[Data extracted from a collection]

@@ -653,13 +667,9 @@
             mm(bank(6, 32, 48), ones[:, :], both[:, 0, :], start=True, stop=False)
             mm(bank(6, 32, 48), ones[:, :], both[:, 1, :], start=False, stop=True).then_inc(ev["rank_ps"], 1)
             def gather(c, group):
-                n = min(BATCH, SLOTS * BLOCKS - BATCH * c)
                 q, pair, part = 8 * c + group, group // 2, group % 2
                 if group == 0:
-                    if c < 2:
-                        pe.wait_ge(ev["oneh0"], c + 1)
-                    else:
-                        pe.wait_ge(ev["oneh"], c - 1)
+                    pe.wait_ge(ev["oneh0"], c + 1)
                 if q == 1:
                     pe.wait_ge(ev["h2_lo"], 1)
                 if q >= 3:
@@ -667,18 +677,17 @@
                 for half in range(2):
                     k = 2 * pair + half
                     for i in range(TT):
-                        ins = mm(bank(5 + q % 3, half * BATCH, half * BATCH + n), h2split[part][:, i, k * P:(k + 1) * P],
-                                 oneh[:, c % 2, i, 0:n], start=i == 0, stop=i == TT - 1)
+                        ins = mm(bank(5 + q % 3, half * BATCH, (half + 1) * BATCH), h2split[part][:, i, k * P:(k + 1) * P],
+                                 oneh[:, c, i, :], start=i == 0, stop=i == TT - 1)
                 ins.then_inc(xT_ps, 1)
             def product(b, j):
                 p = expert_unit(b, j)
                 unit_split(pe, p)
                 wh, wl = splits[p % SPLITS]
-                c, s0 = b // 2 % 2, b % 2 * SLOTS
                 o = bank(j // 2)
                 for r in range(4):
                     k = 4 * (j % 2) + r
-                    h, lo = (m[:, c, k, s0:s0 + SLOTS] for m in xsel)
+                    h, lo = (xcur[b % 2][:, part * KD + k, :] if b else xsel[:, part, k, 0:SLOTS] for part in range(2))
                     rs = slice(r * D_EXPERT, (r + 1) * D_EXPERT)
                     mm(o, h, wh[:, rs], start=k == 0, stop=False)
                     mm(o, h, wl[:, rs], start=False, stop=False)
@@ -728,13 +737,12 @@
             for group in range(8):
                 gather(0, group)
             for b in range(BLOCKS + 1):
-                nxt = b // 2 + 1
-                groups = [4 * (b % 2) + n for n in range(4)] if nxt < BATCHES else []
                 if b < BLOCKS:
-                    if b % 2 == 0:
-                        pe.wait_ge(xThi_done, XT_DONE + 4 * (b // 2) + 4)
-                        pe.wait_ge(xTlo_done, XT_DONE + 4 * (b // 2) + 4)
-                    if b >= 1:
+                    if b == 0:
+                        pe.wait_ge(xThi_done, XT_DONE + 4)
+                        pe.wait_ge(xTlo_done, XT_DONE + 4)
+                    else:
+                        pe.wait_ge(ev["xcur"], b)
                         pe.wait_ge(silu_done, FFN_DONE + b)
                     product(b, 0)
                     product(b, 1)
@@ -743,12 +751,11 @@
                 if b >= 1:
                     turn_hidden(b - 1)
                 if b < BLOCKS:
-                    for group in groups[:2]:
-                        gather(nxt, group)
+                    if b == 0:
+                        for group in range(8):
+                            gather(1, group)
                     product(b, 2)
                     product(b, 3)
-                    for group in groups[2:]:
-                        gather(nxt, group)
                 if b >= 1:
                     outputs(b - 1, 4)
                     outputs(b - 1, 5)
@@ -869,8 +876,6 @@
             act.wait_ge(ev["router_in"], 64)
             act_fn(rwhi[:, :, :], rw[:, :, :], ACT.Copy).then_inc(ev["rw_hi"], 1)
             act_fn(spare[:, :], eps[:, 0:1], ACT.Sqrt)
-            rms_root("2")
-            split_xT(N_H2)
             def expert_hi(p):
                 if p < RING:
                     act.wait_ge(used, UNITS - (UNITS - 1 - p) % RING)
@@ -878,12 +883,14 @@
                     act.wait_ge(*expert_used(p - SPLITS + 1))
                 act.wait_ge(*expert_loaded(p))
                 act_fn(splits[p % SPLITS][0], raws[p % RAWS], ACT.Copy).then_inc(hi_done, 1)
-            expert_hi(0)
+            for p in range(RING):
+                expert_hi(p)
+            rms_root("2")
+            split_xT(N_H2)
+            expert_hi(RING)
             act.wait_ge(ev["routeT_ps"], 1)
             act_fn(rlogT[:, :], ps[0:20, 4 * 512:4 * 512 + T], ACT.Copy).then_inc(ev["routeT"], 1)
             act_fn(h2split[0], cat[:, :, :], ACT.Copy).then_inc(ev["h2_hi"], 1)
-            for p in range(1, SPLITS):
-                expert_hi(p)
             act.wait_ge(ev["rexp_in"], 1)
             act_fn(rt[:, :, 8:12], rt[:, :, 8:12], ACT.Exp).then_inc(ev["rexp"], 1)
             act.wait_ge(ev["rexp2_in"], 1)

ASSIGNMENT: Write down, word for word, the lines above from the one containing "k = 2 * pair + half" through the one containing "BATCH, half *", both ends included.

THE ANSWER:
                     k = 2 * pair + half
                     for i in range(TT):
-                        ins = mm(bank(5 + q % 3, half * BATCH, half * BATCH + n), h2split[part][:, i, k * P:(k + 1) * P],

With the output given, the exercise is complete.